Activity -> From the entries below, copy every line holding the word "next".

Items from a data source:

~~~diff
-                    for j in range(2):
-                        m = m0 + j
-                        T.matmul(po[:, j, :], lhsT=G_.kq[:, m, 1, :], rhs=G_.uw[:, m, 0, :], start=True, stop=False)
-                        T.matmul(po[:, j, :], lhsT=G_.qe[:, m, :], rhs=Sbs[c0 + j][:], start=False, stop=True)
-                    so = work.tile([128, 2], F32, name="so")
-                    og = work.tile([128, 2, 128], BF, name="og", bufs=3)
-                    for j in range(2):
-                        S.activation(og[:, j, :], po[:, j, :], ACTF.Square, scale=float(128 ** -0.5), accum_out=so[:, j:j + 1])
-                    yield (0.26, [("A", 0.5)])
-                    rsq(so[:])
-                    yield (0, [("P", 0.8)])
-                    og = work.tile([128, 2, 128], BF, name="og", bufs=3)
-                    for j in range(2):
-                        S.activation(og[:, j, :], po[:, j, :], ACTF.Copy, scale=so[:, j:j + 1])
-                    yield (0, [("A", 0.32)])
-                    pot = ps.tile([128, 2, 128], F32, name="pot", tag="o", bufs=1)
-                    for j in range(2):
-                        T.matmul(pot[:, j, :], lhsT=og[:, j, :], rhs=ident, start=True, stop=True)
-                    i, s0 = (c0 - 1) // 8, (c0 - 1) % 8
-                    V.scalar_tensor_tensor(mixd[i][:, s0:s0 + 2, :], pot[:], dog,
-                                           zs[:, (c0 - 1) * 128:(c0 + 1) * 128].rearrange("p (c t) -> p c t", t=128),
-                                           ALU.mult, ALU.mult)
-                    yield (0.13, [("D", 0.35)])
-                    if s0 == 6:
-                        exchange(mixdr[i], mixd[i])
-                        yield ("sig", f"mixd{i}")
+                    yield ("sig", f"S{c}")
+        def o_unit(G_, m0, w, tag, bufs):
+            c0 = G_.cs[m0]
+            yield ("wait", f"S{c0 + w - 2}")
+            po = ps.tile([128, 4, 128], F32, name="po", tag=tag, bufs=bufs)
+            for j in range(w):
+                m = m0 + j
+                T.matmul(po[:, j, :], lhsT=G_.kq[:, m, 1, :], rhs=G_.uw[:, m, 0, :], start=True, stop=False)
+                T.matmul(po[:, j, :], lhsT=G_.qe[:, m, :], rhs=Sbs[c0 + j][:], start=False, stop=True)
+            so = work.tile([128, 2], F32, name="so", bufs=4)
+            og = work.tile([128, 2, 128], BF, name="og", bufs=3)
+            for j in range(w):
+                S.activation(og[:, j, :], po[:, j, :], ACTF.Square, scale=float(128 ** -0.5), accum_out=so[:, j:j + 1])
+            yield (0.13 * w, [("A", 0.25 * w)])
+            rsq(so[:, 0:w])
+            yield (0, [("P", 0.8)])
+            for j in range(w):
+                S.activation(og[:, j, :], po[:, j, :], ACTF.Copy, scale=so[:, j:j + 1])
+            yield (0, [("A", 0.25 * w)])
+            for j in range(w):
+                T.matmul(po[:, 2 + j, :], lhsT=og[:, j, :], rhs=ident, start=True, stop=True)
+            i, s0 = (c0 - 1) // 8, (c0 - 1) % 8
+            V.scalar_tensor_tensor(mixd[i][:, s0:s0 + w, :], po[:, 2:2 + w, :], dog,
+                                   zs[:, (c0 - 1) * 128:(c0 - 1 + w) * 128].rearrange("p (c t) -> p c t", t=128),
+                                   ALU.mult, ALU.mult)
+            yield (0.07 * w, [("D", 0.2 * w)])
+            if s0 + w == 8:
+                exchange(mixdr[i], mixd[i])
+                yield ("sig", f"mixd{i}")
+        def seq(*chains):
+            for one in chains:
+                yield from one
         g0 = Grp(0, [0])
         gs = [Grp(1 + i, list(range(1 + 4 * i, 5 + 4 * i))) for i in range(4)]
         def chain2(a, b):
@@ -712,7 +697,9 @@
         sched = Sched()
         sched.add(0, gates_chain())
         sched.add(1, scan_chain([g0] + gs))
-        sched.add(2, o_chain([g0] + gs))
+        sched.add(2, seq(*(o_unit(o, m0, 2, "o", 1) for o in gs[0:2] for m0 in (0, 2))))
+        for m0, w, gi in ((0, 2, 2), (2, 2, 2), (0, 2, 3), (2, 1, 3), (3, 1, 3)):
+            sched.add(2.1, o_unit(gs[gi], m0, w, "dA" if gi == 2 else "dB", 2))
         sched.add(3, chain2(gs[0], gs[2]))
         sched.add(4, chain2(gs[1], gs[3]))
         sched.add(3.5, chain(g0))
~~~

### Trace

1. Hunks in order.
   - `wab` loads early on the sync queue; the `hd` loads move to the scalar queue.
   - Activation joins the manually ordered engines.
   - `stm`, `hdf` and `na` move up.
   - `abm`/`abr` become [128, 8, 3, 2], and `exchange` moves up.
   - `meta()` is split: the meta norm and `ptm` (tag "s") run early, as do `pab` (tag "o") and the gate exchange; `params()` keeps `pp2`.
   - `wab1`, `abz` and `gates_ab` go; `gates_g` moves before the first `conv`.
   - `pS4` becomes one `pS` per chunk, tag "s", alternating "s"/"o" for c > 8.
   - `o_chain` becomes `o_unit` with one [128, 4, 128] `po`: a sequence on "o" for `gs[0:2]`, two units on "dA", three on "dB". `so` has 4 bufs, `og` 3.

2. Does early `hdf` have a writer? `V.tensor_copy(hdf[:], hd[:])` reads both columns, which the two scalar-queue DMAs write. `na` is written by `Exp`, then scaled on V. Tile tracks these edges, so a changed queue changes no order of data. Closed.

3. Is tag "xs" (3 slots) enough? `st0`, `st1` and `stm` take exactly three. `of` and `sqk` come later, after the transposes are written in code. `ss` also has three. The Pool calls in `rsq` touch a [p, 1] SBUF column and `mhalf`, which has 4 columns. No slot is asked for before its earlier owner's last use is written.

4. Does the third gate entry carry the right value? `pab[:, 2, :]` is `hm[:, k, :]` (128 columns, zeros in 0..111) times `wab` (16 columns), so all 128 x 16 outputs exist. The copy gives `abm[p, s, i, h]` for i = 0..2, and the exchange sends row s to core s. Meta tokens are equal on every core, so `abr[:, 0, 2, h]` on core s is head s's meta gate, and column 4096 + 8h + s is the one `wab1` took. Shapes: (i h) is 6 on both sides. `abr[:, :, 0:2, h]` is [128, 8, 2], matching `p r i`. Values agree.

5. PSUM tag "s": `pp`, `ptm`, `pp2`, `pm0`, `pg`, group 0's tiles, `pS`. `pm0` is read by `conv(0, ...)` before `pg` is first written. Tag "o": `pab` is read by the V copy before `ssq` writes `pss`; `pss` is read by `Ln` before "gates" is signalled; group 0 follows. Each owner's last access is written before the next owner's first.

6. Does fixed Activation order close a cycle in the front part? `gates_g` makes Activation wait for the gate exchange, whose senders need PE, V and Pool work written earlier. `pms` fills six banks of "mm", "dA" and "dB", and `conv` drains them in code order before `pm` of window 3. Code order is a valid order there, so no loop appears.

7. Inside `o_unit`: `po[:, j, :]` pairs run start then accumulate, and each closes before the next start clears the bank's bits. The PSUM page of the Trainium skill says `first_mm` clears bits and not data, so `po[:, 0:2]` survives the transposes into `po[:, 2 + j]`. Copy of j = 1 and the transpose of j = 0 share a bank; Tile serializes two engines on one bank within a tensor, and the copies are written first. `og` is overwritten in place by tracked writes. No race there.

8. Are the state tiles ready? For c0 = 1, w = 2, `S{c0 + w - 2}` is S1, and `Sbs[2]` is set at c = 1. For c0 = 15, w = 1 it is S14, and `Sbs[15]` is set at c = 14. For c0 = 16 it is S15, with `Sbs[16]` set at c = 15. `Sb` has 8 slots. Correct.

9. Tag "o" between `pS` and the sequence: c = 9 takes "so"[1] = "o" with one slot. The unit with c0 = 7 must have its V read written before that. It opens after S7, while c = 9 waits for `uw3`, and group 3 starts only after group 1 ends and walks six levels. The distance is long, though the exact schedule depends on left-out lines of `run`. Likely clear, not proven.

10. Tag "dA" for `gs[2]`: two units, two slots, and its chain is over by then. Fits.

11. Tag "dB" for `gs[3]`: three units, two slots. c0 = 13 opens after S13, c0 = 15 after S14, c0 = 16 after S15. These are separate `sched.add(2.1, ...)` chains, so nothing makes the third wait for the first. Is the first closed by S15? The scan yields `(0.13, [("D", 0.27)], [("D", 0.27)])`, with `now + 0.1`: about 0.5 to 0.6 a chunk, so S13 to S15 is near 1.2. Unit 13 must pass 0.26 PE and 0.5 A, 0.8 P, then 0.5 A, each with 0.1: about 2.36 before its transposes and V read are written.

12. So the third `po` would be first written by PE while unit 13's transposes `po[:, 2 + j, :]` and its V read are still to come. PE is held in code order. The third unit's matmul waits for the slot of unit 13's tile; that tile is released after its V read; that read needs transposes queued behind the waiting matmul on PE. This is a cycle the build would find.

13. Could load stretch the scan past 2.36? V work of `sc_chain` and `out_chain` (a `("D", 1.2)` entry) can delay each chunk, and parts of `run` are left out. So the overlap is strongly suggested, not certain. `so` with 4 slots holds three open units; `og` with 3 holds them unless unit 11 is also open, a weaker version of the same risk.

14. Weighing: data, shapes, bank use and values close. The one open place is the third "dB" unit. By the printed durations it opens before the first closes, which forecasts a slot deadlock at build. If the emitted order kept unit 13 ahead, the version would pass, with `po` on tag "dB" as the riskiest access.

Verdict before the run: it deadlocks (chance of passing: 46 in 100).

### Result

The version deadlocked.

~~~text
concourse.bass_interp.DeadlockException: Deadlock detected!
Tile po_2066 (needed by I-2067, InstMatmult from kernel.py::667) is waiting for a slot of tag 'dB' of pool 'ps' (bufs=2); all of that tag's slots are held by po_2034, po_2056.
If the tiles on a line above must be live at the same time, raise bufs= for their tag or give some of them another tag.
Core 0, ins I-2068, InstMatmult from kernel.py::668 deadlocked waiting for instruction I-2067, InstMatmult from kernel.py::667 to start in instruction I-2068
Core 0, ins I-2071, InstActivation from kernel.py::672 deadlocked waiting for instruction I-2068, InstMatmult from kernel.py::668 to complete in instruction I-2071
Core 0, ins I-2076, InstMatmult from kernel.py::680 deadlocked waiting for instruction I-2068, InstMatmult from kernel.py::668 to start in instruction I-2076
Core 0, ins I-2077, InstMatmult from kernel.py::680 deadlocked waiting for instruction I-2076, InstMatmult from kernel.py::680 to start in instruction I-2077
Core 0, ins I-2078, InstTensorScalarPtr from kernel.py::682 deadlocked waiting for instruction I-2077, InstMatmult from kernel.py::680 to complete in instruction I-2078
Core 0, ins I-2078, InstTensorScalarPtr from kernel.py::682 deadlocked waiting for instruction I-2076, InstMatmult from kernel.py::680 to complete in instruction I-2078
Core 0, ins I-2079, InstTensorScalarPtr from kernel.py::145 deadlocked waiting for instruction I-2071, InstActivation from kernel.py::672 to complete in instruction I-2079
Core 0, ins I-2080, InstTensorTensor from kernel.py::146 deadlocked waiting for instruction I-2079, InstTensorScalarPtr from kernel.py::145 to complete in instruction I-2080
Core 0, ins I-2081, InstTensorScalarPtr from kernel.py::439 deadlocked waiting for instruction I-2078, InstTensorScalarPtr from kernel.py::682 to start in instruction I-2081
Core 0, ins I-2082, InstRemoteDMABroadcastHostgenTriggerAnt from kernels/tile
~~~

Solution to the exercise ->
5. PSUM tag "s": `pp`, `ptm`, `pp2`, `pm0`, `pg`, group 0's tiles, `pS`. `pm0` is read by `conv(0, ...)` before `pg` is first written. Tag "o": `pab` is read by the V copy before `ssq` writes `pss`; `pss` is read by `Ln` before "gates" is signalled; group 0 follows. Each owner's last access is written before the next owner's first.
7. Inside `o_unit`: `po[:, j, :]` pairs run start then accumulate, and each closes before the next start clears the bank's bits. The PSUM page of the Trainium skill says `first_mm` clears bits and not data, so `po[:, 0:2]` survives the transposes into `po[:, 2 + j]`. Copy of j = 1 and the transpose of j = 0 share a bank; Tile serializes two engines on one bank within a tensor, and the copies are written first. `og` is overwritten in place by tracked writes. No race there.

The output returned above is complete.